(Data excerpts)
- - -
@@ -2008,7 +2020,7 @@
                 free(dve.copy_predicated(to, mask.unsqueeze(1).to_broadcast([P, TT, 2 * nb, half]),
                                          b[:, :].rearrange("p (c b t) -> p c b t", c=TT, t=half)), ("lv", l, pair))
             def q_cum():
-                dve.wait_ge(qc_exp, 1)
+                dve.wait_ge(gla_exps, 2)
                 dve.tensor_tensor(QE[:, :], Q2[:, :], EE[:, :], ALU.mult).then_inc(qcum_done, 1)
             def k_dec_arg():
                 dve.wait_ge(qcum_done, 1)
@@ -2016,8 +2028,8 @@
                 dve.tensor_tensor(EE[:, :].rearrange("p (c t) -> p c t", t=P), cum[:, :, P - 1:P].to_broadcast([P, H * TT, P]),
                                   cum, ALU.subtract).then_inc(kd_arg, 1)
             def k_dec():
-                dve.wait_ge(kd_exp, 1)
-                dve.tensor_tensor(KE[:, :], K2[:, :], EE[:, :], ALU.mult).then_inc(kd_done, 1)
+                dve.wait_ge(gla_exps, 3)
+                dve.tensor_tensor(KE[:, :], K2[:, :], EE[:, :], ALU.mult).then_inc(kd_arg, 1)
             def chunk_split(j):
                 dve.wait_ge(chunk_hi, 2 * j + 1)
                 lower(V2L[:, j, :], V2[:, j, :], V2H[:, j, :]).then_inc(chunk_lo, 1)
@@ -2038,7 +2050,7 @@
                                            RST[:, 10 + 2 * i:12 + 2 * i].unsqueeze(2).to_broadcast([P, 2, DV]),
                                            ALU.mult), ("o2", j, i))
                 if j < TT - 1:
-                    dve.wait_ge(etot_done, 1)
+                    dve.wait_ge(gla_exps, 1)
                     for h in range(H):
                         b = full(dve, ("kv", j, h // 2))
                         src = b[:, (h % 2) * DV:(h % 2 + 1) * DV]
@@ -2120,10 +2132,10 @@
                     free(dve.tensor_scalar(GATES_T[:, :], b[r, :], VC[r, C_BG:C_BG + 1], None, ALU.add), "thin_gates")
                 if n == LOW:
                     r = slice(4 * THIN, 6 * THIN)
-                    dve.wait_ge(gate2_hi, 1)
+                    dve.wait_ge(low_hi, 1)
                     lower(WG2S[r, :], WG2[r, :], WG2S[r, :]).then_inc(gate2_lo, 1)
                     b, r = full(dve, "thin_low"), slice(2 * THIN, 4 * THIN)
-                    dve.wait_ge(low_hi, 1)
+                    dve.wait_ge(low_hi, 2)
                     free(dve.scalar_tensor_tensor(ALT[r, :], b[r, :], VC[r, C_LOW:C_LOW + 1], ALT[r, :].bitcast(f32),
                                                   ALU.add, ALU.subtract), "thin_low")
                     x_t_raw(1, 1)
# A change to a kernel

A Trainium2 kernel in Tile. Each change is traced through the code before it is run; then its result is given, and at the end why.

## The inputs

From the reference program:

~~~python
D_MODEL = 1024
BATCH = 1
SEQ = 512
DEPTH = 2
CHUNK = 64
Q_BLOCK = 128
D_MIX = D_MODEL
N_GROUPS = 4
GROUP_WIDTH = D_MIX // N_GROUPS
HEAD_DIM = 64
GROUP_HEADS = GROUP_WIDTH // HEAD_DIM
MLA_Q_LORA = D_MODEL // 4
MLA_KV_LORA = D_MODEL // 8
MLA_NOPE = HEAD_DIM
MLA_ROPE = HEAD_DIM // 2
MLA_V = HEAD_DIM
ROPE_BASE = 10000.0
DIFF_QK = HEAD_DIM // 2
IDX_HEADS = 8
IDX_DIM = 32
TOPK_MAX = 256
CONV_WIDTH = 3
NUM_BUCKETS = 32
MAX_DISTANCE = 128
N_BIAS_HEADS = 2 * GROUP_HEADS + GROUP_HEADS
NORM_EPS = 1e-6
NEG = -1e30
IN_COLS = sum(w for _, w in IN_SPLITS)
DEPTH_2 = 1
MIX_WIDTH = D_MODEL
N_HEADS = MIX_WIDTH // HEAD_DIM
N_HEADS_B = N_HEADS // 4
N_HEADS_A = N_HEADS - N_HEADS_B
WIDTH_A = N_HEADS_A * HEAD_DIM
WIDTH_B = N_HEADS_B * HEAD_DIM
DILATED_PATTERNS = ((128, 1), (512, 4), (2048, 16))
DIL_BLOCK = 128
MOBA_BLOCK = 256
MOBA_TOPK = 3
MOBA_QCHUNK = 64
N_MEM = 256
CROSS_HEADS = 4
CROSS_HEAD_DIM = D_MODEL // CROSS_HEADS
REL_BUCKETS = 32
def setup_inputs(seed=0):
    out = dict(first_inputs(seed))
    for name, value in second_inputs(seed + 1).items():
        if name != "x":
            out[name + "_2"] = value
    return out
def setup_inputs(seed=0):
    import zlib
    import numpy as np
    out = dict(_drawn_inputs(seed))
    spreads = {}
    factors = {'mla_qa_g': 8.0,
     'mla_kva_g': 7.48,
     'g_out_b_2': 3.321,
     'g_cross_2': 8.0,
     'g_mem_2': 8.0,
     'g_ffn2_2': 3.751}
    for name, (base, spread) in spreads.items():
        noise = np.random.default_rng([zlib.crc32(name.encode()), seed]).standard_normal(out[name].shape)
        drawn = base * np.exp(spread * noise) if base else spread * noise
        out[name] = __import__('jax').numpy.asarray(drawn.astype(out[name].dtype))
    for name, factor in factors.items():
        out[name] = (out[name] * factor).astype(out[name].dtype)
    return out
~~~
- - -
> **Work to be completed**
Retype the lines above, keeping every character.

> **Response below**
@@ -2008,7 +2020,7 @@
                 free(dve.copy_predicated(to, mask.unsqueeze(1).to_broadcast([P, TT, 2 * nb, half]),
                                          b[:, :].rearrange("p (c b t) -> p c b t", c=TT, t=half)), ("lv", l, pair))
             def q_cum():
-                dve.wait_ge(qc_exp, 1)
+                dve.wait_ge(gla_exps, 2)
                 dve.tensor_tensor(QE[:, :], Q2[:, :], EE[:, :], ALU.mult).then_inc(qcum_done, 1)
             def k_dec_arg():
                 dve.wait_ge(qcum_done, 1)
@@ -2016,8 +2028,8 @@
                 dve.tensor_tensor(EE[:, :].rearrange("p (c t) -> p c t", t=P), cum[:, :, P - 1:P].to_broadcast([P, H * TT, P]),
                                   cum, ALU.subtract).then_inc(kd_arg, 1)
             def k_dec():
-                dve.wait_ge(kd_exp, 1)
-                dve.tensor_tensor(KE[:, :], K2[:, :], EE[:, :], ALU.mult).then_inc(kd_done, 1)
+                dve.wait_ge(gla_exps, 3)
+                dve.tensor_tensor(KE[:, :], K2[:, :], EE[:, :], ALU.mult).then_inc(kd_arg, 1)
             def chunk_split(j):
                 dve.wait_ge(chunk_hi, 2 * j + 1)
                 lower(V2L[:, j, :], V2[:, j, :], V2H[:, j, :]).then_inc(chunk_lo, 1)
@@ -2038,7 +2050,7 @@
                                            RST[:, 10 + 2 * i:12 + 2 * i].unsqueeze(2).to_broadcast([P, 2, DV]),
                                            ALU.mult), ("o2", j, i))
                 if j < TT - 1:
-                    dve.wait_ge(etot_done, 1)
+                    dve.wait_ge(gla_exps, 1)
                     for h in range(H):
                         b = full(dve, ("kv", j, h // 2))
                         src = b[:, (h % 2) * DV:(h % 2 + 1) * DV]
@@ -2120,10 +2132,10 @@
                     free(dve.tensor_scalar(GATES_T[:, :], b[r, :], VC[r, C_BG:C_BG + 1], None, ALU.add), "thin_gates")
                 if n == LOW:
                     r = slice(4 * THIN, 6 * THIN)
-                    dve.wait_ge(gate2_hi, 1)
+                    dve.wait_ge(low_hi, 1)
                     lower(WG2S[r, :], WG2[r, :], WG2S[r, :]).then_inc(gate2_lo, 1)
                     b, r = full(dve, "thin_low"), slice(2 * THIN, 4 * THIN)
-                    dve.wait_ge(low_hi, 1)
+                    dve.wait_ge(low_hi, 2)
                     free(dve.scalar_tensor_tensor(ALT[r, :], b[r, :], VC[r, C_LOW:C_LOW + 1], ALT[r, :].bitcast(f32),
                                                   ALU.add, ALU.subtract), "thin_low")
                     x_t_raw(1, 1)
# A change to a kernel

A Trainium2 kernel in Tile. Each change is traced through the code before it is run; then its result is given, and at the end why.

## The inputs

From the reference program:

~~~python
D_MODEL = 1024
BATCH = 1
SEQ = 512
DEPTH = 2
CHUNK = 64
Q_BLOCK = 128
D_MIX = D_MODEL
N_GROUPS = 4
GROUP_WIDTH = D_MIX // N_GROUPS
HEAD_DIM = 64
GROUP_HEADS = GROUP_WIDTH // HEAD_DIM
MLA_Q_LORA = D_MODEL // 4
MLA_KV_LORA = D_MODEL // 8
MLA_NOPE = HEAD_DIM
MLA_ROPE = HEAD_DIM // 2
MLA_V = HEAD_DIM
ROPE_BASE = 10000.0
DIFF_QK = HEAD_DIM // 2
IDX_HEADS = 8
IDX_DIM = 32
TOPK_MAX = 256
CONV_WIDTH = 3
NUM_BUCKETS = 32
MAX_DISTANCE = 128
N_BIAS_HEADS = 2 * GROUP_HEADS + GROUP_HEADS
NORM_EPS = 1e-6
NEG = -1e30
IN_COLS = sum(w for _, w in IN_SPLITS)
DEPTH_2 = 1
MIX_WIDTH = D_MODEL
N_HEADS = MIX_WIDTH // HEAD_DIM
N_HEADS_B = N_HEADS // 4
N_HEADS_A = N_HEADS - N_HEADS_B
WIDTH_A = N_HEADS_A * HEAD_DIM
WIDTH_B = N_HEADS_B * HEAD_DIM
DILATED_PATTERNS = ((128, 1), (512, 4), (2048, 16))
DIL_BLOCK = 128
MOBA_BLOCK = 256
MOBA_TOPK = 3
MOBA_QCHUNK = 64
N_MEM = 256
CROSS_HEADS = 4
CROSS_HEAD_DIM = D_MODEL // CROSS_HEADS
REL_BUCKETS = 32
def setup_inputs(seed=0):
    out = dict(first_inputs(seed))
    for name, value in second_inputs(seed + 1).items():
        if name != "x":
            out[name + "_2"] = value
    return out
def setup_inputs(seed=0):
    import zlib
    import numpy as np
    out = dict(_drawn_inputs(seed))
    spreads = {}
    factors = {'mla_qa_g': 8.0,
     'mla_kva_g': 7.48,
     'g_out_b_2': 3.321,
     'g_cross_2': 8.0,
     'g_mem_2': 8.0,
     'g_ffn2_2': 3.751}
    for name, (base, spread) in spreads.items():
        noise = np.random.default_rng([zlib.crc32(name.encode()), seed]).standard_normal(out[name].shape)
        drawn = base * np.exp(spread * noise) if base else spread * noise
        out[name] = __import__('jax').numpy.asarray(drawn.astype(out[name].dtype))
    for name, factor in factors.items():
        out[name] = (out[name] * factor).astype(out[name].dtype)
    return out
~~~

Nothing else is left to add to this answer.